--- RECORD SET Enclosed Below ---
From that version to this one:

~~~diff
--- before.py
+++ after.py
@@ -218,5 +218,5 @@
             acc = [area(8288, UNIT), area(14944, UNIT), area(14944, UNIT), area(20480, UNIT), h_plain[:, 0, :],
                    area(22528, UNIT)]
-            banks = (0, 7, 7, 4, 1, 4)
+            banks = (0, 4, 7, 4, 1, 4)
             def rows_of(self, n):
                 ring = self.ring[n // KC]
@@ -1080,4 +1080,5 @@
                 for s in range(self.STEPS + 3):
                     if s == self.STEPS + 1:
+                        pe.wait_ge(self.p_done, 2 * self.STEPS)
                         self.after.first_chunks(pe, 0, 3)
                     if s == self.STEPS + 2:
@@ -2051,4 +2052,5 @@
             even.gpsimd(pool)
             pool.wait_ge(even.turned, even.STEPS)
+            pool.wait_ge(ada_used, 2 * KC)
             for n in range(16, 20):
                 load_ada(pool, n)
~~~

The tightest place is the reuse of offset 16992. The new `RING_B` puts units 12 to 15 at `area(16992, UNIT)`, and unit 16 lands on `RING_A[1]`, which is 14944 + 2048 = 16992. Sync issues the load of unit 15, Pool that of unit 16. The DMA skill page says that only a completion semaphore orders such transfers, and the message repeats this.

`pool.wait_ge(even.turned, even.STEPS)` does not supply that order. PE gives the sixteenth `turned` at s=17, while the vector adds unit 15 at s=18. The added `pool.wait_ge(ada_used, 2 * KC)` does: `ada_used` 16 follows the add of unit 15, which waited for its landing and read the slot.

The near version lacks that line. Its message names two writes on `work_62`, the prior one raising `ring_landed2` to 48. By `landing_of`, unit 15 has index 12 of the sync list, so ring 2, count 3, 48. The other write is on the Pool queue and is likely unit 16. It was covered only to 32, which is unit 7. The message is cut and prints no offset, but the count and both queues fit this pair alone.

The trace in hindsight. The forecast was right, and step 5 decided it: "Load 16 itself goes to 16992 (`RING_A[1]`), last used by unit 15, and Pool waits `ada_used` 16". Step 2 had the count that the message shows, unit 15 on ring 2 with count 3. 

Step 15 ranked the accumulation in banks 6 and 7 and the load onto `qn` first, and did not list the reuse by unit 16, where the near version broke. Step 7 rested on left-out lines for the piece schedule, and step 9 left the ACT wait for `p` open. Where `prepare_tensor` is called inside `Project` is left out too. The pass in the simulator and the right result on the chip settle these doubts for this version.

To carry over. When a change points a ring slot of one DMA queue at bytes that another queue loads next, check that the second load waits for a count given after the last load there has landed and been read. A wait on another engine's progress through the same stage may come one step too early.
--- End of Enclosed RECORD SET ---
**TASK DETAILS**. The required answer is each line of the data in which the word "STEPS" appears.

**RESPONSE AREA**.
                 for s in range(self.STEPS + 3):
                     if s == self.STEPS + 1:
+                        pe.wait_ge(self.p_done, 2 * self.STEPS)
                     if s == self.STEPS + 2:
             pool.wait_ge(even.turned, even.STEPS)
`pool.wait_ge(even.turned, even.STEPS)` does not supply that order. PE gives the sixteenth `turned` at s=17, while the vector adds unit 15 at s=18. The added `pool.wait_ge(ada_used, 2 * KC)` does: `ada_used` 16 follows the add of unit 15, which waited for its landing and read the slot.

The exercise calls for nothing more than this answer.